=== Exercise directions ===
What lines of the material hold the string "partition"? Pull each of them out.

=== The data ===

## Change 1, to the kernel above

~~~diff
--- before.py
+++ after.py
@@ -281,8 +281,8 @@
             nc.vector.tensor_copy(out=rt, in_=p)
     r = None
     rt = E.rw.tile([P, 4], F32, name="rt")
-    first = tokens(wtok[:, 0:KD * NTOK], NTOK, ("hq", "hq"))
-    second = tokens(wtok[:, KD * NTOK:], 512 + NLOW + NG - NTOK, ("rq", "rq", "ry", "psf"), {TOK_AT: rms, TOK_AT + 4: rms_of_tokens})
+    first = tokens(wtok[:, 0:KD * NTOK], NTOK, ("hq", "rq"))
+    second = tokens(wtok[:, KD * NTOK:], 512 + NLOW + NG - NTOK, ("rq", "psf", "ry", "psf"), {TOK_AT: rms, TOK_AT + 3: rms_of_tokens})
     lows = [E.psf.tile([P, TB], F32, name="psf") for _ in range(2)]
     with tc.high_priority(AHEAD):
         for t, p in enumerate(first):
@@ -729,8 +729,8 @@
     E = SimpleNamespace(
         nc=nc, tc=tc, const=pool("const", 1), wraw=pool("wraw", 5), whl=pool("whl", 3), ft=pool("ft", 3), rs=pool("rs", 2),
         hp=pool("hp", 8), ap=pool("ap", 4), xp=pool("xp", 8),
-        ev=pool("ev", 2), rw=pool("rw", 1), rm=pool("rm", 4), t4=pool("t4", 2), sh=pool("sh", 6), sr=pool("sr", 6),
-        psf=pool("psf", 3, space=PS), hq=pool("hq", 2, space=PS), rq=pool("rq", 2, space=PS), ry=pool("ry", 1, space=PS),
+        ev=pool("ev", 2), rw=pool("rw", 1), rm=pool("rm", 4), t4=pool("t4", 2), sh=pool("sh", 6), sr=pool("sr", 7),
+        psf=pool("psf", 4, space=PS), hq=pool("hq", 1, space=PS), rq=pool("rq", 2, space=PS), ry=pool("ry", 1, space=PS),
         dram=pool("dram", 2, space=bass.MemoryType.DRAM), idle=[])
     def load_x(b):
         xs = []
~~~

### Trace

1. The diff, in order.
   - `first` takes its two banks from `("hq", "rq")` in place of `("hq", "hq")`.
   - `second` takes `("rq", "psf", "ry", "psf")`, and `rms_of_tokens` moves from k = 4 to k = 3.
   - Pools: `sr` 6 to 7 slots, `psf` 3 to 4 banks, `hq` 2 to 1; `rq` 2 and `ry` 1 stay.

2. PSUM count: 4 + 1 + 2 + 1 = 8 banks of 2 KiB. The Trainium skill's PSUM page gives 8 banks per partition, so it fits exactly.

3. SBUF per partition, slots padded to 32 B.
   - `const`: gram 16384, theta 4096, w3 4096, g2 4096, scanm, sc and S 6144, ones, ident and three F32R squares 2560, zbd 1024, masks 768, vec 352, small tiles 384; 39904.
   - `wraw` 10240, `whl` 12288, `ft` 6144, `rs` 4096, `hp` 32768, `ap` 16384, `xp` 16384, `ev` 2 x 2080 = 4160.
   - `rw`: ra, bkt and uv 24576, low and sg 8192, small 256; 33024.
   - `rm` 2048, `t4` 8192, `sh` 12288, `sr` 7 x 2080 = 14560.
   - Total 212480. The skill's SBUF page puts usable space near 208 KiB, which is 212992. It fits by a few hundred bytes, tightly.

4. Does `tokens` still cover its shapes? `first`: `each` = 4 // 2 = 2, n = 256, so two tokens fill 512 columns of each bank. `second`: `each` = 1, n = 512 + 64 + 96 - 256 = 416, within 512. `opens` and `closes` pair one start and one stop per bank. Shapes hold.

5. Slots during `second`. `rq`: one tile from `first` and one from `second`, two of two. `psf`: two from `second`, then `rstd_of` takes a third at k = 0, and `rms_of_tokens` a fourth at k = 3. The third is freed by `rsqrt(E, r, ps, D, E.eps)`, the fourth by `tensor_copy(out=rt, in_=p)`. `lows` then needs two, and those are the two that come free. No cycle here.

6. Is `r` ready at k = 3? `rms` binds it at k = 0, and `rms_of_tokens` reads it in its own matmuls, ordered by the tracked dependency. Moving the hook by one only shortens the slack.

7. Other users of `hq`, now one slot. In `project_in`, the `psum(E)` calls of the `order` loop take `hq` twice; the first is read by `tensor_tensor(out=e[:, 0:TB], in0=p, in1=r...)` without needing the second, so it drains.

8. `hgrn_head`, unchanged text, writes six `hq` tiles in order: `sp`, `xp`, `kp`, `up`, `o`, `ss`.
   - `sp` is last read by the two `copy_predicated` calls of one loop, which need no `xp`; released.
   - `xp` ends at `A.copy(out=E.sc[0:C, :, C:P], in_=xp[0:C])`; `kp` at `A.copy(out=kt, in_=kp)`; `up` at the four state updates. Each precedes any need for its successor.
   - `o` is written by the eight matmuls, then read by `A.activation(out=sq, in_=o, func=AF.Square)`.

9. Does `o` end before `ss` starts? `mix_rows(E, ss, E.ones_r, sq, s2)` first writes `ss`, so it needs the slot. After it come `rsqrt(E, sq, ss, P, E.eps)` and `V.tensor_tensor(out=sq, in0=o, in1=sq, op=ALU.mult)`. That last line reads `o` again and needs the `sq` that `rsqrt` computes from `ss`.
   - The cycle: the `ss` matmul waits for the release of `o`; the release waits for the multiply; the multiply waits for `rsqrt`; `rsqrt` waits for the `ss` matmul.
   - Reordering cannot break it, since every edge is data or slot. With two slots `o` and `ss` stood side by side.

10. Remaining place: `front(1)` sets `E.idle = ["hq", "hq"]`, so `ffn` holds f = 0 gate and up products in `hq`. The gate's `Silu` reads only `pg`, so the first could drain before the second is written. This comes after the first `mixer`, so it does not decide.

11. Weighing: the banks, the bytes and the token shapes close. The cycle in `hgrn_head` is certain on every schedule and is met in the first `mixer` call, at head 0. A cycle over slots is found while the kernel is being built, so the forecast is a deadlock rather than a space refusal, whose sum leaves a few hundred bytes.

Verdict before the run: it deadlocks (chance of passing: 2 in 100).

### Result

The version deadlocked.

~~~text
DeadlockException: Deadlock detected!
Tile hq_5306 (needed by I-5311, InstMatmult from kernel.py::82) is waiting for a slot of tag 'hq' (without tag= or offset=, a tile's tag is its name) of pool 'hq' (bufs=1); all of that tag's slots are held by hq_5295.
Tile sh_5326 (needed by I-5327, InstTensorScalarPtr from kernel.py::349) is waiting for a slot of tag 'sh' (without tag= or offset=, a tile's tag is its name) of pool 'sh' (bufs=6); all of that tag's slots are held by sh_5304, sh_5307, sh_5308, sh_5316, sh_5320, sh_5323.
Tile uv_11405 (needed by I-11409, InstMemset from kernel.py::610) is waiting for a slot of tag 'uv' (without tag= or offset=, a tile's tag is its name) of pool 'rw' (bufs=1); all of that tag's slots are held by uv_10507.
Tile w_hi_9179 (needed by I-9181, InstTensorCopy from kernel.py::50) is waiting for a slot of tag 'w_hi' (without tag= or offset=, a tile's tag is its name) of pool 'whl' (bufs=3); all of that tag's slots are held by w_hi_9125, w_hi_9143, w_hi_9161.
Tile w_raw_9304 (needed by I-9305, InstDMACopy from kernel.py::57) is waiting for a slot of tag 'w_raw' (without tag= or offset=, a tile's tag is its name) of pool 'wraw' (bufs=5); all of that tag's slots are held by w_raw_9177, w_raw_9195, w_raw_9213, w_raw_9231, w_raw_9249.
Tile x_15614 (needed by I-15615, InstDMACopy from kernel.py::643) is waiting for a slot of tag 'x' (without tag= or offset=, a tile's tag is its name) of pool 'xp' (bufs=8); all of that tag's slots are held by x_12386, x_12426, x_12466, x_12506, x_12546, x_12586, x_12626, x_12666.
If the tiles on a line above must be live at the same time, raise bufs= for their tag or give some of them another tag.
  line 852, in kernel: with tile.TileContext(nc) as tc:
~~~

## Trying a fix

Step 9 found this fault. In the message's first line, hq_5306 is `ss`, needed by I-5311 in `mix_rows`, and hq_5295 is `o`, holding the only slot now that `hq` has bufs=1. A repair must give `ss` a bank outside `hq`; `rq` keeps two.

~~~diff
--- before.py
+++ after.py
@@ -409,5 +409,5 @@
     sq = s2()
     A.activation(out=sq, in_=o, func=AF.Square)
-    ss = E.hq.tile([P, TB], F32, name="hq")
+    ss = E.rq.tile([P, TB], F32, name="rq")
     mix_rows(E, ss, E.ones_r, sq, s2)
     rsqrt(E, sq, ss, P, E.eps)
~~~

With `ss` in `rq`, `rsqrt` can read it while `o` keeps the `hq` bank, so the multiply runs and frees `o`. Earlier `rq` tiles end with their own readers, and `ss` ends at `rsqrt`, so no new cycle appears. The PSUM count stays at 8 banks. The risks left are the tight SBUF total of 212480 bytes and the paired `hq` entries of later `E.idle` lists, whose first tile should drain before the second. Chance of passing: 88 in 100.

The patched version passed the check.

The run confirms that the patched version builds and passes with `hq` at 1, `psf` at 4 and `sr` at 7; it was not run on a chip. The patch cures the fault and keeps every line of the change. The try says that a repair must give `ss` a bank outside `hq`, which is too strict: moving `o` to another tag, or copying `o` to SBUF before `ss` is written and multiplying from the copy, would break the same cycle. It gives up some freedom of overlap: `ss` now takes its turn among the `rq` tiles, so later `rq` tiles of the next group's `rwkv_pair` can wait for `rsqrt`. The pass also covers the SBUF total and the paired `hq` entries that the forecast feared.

=== Exercise response ===
2. PSUM count: 4 + 1 + 2 + 1 = 8 banks of 2 KiB. The Trainium skill's PSUM page gives 8 banks per partition, so it fits exactly.
3. SBUF per partition, slots padded to 32 B.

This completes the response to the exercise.